--- Materials provided Enclosed Below ---

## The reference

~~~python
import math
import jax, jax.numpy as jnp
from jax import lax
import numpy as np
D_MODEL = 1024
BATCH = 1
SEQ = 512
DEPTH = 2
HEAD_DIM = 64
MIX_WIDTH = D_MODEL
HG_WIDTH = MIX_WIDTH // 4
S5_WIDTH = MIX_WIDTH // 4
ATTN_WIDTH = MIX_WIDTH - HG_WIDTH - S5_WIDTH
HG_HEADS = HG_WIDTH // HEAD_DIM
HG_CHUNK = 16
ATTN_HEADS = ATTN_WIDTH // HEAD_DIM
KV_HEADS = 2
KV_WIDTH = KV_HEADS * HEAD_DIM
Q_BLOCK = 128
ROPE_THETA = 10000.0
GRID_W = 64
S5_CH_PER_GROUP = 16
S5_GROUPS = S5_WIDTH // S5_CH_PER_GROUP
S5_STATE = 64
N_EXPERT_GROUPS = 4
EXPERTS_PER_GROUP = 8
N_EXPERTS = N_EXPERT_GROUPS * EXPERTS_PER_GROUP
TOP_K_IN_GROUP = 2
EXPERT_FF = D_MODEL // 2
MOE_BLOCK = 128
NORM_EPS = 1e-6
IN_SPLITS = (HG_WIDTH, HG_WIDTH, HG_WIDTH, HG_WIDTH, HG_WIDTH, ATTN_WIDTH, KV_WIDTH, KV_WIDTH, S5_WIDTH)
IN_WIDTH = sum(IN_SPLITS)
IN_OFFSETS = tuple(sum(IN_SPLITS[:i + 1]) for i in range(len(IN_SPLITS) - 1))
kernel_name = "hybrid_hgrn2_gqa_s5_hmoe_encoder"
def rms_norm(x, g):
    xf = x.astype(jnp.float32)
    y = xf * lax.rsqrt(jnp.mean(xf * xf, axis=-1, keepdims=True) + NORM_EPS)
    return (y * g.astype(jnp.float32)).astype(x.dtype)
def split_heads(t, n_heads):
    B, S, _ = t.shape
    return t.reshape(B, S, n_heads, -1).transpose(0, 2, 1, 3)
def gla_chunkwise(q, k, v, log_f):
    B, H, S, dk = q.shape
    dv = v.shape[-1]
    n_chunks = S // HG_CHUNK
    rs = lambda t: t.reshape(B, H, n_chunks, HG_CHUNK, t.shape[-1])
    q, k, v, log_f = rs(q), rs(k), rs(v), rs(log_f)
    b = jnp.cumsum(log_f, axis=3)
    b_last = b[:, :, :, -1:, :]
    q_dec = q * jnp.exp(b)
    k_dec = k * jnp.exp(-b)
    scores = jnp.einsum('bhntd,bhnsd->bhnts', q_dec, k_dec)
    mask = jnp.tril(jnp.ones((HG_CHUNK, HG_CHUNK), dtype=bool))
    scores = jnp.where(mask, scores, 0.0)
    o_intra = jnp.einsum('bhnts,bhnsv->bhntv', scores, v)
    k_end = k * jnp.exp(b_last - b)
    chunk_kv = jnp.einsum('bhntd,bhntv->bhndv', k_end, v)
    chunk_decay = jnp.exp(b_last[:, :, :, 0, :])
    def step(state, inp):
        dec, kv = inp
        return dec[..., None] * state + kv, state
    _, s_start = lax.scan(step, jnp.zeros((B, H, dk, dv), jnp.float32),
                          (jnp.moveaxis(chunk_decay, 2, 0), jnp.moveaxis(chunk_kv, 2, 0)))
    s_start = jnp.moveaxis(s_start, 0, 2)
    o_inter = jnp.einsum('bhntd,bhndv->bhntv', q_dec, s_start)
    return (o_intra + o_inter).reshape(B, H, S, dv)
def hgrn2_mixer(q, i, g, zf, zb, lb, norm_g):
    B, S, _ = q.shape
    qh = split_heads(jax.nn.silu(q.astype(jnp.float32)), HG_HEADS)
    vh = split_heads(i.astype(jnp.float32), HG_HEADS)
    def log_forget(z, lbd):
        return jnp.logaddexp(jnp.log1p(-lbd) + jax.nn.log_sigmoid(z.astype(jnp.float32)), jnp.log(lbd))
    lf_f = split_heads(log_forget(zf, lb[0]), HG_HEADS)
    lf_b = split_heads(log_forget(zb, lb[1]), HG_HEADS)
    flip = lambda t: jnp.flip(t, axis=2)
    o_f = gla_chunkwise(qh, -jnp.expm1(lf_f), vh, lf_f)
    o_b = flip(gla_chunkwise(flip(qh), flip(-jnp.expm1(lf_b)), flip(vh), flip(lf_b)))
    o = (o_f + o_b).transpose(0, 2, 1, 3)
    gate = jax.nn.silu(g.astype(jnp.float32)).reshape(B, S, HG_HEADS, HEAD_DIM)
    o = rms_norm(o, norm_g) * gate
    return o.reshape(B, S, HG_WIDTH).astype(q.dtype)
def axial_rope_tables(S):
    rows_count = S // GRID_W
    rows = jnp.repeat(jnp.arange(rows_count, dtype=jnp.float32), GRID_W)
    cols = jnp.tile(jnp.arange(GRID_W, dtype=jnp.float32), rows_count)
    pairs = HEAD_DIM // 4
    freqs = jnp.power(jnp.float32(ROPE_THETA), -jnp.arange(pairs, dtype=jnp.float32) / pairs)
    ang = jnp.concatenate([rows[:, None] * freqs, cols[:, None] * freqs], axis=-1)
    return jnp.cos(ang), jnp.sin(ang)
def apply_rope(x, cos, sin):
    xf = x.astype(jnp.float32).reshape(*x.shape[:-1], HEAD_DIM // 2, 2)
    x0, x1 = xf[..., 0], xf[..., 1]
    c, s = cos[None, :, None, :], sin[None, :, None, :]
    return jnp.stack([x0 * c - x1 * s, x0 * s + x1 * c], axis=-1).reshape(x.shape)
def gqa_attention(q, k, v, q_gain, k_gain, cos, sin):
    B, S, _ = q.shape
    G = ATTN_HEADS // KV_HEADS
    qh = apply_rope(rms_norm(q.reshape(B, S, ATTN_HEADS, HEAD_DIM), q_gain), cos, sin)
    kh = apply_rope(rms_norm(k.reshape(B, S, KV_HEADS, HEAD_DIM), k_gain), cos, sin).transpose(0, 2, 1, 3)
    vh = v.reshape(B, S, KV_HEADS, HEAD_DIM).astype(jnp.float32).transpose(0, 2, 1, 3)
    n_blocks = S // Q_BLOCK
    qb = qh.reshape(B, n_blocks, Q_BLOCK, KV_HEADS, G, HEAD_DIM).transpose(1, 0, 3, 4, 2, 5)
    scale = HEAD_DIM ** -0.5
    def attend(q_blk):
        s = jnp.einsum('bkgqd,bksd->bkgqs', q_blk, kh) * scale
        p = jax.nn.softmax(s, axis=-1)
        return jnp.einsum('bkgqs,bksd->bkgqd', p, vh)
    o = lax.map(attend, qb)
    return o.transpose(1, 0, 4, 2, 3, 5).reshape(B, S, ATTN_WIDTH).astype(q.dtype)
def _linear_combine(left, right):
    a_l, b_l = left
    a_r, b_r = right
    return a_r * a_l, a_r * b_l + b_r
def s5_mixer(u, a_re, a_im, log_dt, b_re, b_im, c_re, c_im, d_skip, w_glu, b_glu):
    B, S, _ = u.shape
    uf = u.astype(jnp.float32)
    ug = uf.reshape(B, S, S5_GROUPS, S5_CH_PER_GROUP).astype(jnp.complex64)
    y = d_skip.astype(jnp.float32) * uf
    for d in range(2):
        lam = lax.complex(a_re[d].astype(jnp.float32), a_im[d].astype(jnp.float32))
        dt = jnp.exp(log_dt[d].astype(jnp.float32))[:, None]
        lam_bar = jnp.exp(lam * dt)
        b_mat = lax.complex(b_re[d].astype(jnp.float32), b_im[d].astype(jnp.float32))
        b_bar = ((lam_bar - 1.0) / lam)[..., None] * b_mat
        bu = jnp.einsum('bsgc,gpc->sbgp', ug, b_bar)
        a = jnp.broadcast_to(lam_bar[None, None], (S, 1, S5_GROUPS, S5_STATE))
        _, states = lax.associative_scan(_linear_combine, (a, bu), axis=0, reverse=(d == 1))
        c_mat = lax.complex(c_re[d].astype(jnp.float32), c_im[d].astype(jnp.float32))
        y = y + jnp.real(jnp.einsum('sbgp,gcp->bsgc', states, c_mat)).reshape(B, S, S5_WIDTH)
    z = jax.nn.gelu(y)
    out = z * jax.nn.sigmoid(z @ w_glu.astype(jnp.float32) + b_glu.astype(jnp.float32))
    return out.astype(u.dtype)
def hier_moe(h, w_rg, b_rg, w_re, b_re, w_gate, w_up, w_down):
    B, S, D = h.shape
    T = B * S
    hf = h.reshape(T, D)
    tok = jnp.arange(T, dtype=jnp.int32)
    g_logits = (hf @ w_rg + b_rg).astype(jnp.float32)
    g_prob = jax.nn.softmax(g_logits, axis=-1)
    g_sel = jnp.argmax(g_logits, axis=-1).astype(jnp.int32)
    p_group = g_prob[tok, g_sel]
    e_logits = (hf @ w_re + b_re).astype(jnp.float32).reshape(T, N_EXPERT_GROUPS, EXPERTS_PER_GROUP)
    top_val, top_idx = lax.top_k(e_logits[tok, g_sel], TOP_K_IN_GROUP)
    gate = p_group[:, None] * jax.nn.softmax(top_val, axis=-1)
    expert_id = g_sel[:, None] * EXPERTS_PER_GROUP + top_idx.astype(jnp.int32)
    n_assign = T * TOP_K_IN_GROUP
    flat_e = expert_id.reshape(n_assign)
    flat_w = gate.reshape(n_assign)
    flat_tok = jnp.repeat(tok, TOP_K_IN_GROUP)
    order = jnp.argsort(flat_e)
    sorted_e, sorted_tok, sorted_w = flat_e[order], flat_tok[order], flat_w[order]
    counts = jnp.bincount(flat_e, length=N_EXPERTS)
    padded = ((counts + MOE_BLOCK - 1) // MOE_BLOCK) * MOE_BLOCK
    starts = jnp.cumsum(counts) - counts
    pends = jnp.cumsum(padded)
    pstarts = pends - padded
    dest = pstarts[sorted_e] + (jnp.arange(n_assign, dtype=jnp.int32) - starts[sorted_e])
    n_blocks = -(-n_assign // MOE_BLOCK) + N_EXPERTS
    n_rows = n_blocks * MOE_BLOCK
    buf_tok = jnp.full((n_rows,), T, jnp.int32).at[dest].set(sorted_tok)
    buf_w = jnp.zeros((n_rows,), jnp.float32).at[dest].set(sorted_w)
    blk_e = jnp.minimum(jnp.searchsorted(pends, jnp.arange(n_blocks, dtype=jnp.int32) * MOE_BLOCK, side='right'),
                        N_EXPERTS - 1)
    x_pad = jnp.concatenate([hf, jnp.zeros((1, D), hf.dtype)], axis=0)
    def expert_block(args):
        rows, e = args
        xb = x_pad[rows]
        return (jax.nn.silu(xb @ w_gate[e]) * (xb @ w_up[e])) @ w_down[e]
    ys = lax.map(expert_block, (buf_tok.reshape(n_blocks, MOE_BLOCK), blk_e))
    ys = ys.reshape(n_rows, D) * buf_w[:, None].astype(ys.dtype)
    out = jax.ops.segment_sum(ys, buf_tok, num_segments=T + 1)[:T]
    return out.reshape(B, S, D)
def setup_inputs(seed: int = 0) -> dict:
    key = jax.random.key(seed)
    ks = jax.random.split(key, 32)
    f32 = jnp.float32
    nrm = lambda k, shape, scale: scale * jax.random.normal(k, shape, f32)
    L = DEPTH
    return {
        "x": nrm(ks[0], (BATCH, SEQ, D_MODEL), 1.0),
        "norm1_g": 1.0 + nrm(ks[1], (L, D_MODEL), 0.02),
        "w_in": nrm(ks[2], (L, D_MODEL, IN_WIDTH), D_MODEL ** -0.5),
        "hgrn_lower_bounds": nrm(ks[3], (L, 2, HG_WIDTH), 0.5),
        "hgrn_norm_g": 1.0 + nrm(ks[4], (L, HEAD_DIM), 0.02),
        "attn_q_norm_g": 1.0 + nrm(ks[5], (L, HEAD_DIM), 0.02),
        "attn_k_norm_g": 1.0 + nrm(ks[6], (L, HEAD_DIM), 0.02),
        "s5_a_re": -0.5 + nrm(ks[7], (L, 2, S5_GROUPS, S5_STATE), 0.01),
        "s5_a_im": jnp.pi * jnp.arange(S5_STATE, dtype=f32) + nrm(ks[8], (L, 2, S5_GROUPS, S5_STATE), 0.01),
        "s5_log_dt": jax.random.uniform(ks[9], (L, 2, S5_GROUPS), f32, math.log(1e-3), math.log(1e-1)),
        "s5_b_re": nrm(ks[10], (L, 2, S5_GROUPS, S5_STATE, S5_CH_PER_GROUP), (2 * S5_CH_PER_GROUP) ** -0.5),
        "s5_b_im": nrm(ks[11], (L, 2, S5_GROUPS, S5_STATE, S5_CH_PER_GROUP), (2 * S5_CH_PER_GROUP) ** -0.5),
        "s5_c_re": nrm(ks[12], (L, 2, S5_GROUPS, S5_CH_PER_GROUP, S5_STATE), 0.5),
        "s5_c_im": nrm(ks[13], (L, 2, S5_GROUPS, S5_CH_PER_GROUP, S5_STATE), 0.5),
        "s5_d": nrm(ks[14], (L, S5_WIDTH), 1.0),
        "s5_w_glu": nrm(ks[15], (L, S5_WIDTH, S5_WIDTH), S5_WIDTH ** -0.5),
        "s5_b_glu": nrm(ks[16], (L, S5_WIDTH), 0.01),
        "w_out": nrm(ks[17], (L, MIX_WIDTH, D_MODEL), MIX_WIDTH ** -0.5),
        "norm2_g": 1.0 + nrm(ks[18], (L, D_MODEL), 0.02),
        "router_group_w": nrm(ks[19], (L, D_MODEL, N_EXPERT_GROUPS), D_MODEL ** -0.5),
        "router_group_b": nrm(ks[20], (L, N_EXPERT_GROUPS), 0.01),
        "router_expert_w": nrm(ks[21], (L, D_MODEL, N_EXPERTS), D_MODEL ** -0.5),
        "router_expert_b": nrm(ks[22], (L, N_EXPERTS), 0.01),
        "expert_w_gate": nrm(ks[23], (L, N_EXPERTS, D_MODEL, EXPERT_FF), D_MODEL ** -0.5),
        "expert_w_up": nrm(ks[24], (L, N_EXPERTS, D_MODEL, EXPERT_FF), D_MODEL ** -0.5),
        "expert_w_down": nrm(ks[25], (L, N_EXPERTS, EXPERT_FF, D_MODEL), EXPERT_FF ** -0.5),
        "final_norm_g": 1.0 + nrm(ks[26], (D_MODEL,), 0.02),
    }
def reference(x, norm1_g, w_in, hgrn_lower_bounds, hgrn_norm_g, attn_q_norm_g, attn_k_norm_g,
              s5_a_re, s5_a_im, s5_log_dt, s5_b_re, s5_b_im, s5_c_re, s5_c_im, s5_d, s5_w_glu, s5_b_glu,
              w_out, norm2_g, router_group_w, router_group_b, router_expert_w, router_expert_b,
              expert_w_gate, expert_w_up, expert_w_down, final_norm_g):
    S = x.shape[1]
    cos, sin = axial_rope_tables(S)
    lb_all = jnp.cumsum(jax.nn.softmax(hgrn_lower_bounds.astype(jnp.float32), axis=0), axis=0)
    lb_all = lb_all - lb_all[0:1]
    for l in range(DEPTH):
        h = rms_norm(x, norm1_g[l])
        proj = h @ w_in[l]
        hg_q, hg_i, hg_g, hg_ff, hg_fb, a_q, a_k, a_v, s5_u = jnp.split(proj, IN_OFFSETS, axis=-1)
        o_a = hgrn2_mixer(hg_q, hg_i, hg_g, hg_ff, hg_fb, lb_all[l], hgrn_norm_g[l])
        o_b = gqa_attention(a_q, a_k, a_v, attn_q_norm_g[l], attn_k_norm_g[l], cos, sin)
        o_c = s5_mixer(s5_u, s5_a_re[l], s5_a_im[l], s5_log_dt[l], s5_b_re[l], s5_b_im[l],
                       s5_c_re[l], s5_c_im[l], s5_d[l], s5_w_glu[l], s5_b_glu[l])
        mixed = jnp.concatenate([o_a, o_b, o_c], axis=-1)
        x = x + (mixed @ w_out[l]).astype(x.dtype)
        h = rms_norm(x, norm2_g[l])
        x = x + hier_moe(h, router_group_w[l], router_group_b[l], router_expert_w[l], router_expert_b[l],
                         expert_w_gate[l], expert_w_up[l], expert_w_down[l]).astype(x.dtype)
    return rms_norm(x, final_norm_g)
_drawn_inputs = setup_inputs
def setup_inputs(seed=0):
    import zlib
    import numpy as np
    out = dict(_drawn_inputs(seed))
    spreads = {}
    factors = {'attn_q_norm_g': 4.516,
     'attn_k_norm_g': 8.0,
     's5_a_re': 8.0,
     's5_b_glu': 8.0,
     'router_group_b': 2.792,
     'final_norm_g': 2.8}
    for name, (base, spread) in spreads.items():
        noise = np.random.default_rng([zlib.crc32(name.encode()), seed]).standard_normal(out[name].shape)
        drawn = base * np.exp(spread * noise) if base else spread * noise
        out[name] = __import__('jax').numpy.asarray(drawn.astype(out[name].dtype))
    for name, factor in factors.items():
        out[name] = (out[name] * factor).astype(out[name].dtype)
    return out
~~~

--- End of Enclosed Materials provided ---

_Exercise instructions_
Go through the records from the first line and copy each one exactly, ending after the line that contains "N_EXPERTS = N_EXPERT_GROUPS". Give nothing else.

_Answer to the exercise_
## The reference

~~~python
import math
import jax, jax.numpy as jnp
from jax import lax
import numpy as np
D_MODEL = 1024
BATCH = 1
SEQ = 512
DEPTH = 2
HEAD_DIM = 64
MIX_WIDTH = D_MODEL
HG_WIDTH = MIX_WIDTH // 4
S5_WIDTH = MIX_WIDTH // 4
ATTN_WIDTH = MIX_WIDTH - HG_WIDTH - S5_WIDTH
HG_HEADS = HG_WIDTH // HEAD_DIM
HG_CHUNK = 16
ATTN_HEADS = ATTN_WIDTH // HEAD_DIM
KV_HEADS = 2
KV_WIDTH = KV_HEADS * HEAD_DIM
Q_BLOCK = 128
ROPE_THETA = 10000.0
GRID_W = 64
S5_CH_PER_GROUP = 16
S5_GROUPS = S5_WIDTH // S5_CH_PER_GROUP
S5_STATE = 64
N_EXPERT_GROUPS = 4
EXPERTS_PER_GROUP = 8
N_EXPERTS = N_EXPERT_GROUPS * EXPERTS_PER_GROUP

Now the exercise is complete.